Exercise :: The material below contains a line with "1. Hunks in order." and a line with "2. Loads of". Copy exactly those two lines and all lines between them.

■ ■ ■ ■ ■ ■ ■

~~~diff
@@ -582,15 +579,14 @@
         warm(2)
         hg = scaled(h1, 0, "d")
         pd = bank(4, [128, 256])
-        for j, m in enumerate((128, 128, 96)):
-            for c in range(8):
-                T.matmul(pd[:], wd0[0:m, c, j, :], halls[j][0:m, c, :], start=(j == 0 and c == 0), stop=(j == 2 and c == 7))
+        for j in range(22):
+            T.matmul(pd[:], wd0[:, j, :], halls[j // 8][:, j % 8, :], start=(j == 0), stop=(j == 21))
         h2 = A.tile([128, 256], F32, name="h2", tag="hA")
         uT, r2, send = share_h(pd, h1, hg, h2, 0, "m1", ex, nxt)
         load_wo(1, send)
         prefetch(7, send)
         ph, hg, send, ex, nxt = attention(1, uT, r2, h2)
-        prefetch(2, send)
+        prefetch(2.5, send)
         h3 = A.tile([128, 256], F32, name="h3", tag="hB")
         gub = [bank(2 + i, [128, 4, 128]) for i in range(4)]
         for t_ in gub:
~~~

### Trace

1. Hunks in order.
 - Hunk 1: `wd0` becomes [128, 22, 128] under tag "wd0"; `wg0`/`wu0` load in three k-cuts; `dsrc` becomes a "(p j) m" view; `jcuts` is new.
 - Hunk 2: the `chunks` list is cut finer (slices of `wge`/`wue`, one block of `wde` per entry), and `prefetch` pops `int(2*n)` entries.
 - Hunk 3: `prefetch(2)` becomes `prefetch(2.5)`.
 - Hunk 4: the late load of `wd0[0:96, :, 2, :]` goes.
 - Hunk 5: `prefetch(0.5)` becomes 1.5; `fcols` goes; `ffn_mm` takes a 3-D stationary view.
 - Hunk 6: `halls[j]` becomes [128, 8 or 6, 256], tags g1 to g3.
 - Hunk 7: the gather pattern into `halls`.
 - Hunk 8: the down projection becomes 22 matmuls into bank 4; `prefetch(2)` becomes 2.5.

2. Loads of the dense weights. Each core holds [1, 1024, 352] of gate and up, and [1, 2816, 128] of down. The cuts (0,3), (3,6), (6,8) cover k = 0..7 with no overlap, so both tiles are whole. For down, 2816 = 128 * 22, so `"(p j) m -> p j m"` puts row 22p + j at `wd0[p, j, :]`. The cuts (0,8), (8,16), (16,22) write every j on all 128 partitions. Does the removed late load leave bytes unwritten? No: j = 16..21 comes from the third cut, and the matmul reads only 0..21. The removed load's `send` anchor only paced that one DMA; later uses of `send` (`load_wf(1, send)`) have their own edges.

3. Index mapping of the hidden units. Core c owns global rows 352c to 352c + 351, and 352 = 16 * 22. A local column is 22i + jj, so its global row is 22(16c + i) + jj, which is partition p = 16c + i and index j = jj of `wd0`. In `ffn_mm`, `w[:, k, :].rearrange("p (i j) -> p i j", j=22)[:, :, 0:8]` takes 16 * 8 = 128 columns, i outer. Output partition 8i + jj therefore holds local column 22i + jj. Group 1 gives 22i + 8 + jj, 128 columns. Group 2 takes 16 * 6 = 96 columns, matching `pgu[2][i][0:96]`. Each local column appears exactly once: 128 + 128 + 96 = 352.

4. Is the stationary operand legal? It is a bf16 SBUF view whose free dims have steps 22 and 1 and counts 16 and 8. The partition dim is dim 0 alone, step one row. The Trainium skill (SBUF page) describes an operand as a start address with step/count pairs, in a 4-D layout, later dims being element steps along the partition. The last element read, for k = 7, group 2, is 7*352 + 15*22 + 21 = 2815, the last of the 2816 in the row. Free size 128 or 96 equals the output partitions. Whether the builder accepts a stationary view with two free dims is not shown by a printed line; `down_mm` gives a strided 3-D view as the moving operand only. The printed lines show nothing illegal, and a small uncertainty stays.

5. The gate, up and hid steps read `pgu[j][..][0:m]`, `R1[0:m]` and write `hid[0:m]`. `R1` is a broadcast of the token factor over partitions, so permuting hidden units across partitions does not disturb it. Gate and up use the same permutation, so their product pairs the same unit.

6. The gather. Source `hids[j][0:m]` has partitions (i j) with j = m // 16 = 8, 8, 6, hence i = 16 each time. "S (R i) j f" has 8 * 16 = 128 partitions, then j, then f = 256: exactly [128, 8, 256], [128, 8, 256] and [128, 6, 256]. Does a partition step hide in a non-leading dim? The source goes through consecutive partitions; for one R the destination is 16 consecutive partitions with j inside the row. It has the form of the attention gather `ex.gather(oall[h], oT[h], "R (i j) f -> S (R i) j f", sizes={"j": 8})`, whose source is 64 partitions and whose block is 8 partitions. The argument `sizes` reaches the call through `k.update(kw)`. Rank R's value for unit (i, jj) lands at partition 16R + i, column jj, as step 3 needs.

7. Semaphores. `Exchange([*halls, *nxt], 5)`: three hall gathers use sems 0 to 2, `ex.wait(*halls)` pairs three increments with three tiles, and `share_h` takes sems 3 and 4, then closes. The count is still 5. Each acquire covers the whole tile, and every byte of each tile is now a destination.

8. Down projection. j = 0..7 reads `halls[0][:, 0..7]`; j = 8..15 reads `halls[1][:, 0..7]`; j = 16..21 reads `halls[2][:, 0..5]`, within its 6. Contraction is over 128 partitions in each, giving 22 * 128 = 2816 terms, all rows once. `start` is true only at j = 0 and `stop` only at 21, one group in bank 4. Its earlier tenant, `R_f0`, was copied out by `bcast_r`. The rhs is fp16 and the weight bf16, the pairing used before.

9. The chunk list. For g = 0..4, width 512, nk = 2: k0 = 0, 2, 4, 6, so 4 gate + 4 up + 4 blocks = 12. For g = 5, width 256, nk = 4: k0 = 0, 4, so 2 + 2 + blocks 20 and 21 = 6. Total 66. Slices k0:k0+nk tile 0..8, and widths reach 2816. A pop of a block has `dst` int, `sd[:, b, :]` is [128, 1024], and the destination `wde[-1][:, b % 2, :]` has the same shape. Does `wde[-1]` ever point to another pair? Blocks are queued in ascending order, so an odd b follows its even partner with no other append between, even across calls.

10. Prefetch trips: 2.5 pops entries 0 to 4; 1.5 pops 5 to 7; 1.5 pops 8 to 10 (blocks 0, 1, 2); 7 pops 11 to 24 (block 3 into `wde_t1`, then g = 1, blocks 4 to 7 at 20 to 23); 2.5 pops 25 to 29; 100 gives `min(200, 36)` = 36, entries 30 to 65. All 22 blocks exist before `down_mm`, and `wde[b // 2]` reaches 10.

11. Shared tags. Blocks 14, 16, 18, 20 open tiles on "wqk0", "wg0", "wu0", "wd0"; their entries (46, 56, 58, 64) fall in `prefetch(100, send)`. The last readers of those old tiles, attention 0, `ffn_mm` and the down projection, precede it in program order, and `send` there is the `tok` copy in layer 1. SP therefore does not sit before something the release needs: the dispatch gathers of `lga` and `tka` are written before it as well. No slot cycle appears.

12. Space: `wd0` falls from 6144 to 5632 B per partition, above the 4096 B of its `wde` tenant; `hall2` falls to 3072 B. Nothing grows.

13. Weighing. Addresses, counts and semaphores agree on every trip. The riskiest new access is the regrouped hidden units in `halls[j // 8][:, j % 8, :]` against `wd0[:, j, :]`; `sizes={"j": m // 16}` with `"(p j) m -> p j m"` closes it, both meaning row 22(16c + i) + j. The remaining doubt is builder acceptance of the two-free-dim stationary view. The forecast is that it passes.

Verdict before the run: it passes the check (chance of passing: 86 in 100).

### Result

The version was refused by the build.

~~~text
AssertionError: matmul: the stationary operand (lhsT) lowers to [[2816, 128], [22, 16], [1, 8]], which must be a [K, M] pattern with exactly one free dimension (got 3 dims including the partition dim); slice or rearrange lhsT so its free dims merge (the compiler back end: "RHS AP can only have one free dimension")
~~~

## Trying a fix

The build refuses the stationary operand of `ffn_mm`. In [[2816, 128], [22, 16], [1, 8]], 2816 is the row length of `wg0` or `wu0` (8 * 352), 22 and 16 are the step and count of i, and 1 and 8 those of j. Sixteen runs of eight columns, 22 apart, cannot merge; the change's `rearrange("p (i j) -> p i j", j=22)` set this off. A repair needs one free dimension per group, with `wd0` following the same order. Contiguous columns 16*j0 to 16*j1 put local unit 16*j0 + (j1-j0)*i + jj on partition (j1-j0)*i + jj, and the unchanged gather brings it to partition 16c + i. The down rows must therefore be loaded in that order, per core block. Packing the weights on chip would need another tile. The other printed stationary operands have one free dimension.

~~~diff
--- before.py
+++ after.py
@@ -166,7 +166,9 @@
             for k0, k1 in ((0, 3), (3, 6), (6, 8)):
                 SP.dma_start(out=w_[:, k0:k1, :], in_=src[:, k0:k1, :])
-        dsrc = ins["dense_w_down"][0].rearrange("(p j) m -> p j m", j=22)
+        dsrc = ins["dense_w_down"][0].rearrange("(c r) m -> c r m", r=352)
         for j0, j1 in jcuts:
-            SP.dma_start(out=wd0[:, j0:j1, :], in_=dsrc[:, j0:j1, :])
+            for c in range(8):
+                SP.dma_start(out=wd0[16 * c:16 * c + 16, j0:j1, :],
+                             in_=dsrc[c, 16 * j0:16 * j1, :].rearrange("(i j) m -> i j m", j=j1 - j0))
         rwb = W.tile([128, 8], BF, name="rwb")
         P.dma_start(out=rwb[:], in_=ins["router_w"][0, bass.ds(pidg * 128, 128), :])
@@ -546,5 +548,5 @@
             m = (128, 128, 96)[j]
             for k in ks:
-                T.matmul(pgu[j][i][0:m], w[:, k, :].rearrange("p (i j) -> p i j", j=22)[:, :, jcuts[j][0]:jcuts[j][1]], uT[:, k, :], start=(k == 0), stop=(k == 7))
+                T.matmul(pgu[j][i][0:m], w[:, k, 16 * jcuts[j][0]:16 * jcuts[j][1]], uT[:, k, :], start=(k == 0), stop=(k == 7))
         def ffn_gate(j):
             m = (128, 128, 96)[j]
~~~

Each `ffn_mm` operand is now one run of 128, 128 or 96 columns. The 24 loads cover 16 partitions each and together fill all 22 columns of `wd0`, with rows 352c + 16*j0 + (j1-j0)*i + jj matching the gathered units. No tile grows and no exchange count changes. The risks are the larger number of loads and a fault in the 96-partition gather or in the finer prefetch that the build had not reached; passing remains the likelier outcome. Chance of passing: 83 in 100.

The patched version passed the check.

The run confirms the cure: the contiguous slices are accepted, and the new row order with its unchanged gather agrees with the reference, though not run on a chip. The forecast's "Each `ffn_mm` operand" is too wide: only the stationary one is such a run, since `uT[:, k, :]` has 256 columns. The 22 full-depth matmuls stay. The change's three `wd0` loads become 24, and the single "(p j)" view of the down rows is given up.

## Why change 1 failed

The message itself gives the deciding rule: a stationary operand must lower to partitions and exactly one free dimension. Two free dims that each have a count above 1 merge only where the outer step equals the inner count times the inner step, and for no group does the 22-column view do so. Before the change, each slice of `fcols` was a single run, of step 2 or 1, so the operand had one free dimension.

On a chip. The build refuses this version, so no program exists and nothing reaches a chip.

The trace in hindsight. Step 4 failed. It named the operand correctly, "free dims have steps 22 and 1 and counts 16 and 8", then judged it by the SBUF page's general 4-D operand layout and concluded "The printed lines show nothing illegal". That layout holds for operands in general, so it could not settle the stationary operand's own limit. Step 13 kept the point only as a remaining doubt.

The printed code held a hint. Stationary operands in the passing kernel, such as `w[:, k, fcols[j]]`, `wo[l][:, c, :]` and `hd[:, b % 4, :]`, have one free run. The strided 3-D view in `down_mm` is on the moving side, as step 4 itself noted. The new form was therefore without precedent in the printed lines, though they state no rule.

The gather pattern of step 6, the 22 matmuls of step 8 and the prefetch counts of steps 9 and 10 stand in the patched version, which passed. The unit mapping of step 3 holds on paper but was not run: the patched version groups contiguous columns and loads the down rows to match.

■ ■ ■ ■ ■ ■ ■

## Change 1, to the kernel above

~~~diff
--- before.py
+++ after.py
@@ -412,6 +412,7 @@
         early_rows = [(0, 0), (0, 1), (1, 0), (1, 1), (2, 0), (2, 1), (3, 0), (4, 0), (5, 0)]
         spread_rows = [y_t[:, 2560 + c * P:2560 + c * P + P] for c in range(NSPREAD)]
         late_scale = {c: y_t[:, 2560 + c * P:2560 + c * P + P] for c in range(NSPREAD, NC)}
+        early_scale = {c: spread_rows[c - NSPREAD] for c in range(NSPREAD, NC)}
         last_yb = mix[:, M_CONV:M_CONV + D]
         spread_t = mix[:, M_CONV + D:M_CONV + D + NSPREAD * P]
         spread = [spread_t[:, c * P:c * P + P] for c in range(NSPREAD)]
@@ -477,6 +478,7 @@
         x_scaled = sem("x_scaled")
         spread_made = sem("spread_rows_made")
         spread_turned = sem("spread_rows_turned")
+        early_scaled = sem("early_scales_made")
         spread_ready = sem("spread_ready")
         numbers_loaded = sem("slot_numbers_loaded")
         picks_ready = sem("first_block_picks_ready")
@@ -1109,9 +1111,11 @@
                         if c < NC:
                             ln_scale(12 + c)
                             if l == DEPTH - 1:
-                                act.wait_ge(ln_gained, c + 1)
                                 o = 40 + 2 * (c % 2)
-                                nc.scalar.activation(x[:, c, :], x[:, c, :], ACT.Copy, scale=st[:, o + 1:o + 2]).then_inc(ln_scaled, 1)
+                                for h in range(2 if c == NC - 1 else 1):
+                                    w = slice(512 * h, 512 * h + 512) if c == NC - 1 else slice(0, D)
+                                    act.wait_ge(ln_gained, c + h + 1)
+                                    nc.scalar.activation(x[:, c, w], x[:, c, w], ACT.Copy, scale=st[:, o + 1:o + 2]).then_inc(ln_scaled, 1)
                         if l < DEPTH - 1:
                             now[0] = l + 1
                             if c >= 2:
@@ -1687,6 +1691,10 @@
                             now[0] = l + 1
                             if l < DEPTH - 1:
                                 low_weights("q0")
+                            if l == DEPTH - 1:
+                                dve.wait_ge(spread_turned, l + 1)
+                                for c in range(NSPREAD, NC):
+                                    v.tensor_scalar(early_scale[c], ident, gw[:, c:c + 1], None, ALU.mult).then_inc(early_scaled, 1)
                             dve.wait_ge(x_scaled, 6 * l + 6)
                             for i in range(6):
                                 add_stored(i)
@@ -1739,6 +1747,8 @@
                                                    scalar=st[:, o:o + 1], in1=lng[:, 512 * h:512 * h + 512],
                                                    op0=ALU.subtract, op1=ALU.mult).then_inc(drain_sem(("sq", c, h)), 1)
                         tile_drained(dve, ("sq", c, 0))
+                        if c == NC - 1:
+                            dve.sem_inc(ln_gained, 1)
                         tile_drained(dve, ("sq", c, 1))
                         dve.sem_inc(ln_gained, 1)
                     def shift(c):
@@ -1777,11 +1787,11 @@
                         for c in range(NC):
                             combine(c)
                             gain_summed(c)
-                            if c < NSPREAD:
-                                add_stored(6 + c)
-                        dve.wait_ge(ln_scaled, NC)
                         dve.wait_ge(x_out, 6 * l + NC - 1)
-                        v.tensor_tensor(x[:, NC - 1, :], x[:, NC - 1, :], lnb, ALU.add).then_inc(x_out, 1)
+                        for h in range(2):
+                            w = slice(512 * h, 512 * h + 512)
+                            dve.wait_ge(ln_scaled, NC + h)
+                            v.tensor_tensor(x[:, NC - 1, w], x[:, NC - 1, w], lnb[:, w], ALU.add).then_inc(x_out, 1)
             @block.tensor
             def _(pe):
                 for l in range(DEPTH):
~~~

■ ■ ■ ■ ■ ■ ■

Solution for this task ::
1. Hunks in order.
 - Hunk 1: `wd0` becomes [128, 22, 128] under tag "wd0"; `wg0`/`wu0` load in three k-cuts; `dsrc` becomes a "(p j) m" view; `jcuts` is new.
 - Hunk 2: the `chunks` list is cut finer (slices of `wge`/`wue`, one block of `wde` per entry), and `prefetch` pops `int(2*n)` entries.
 - Hunk 3: `prefetch(2)` becomes `prefetch(2.5)`.
 - Hunk 4: the late load of `wd0[0:96, :, 2, :]` goes.
 - Hunk 5: `prefetch(0.5)` becomes 1.5; `fcols` goes; `ffn_mm` takes a 3-D stationary view.
 - Hunk 6: `halls[j]` becomes [128, 8 or 6, 256], tags g1 to g3.
 - Hunk 7: the gather pattern into `halls`.
 - Hunk 8: the down projection becomes 22 matmuls into bank 4; `prefetch(2)` becomes 2.5.

2. Loads of the dense weights. Each core holds [1, 1024, 352] of gate and up, and [1, 2816, 128] of down. The cuts (0,3), (3,6), (6,8) cover k = 0..7 with no overlap, so both tiles are whole. For down, 2816 = 128 * 22, so `"(p j) m -> p j m"` puts row 22p + j at `wd0[p, j, :]`. The cuts (0,8), (8,16), (16,22) write every j on all 128 partitions. Does the removed late load leave bytes unwritten? No: j = 16..21 comes from the third cut, and the matmul reads only 0..21. The removed load's `send` anchor only paced that one DMA; later uses of `send` (`load_wf(1, send)`) have their own edges.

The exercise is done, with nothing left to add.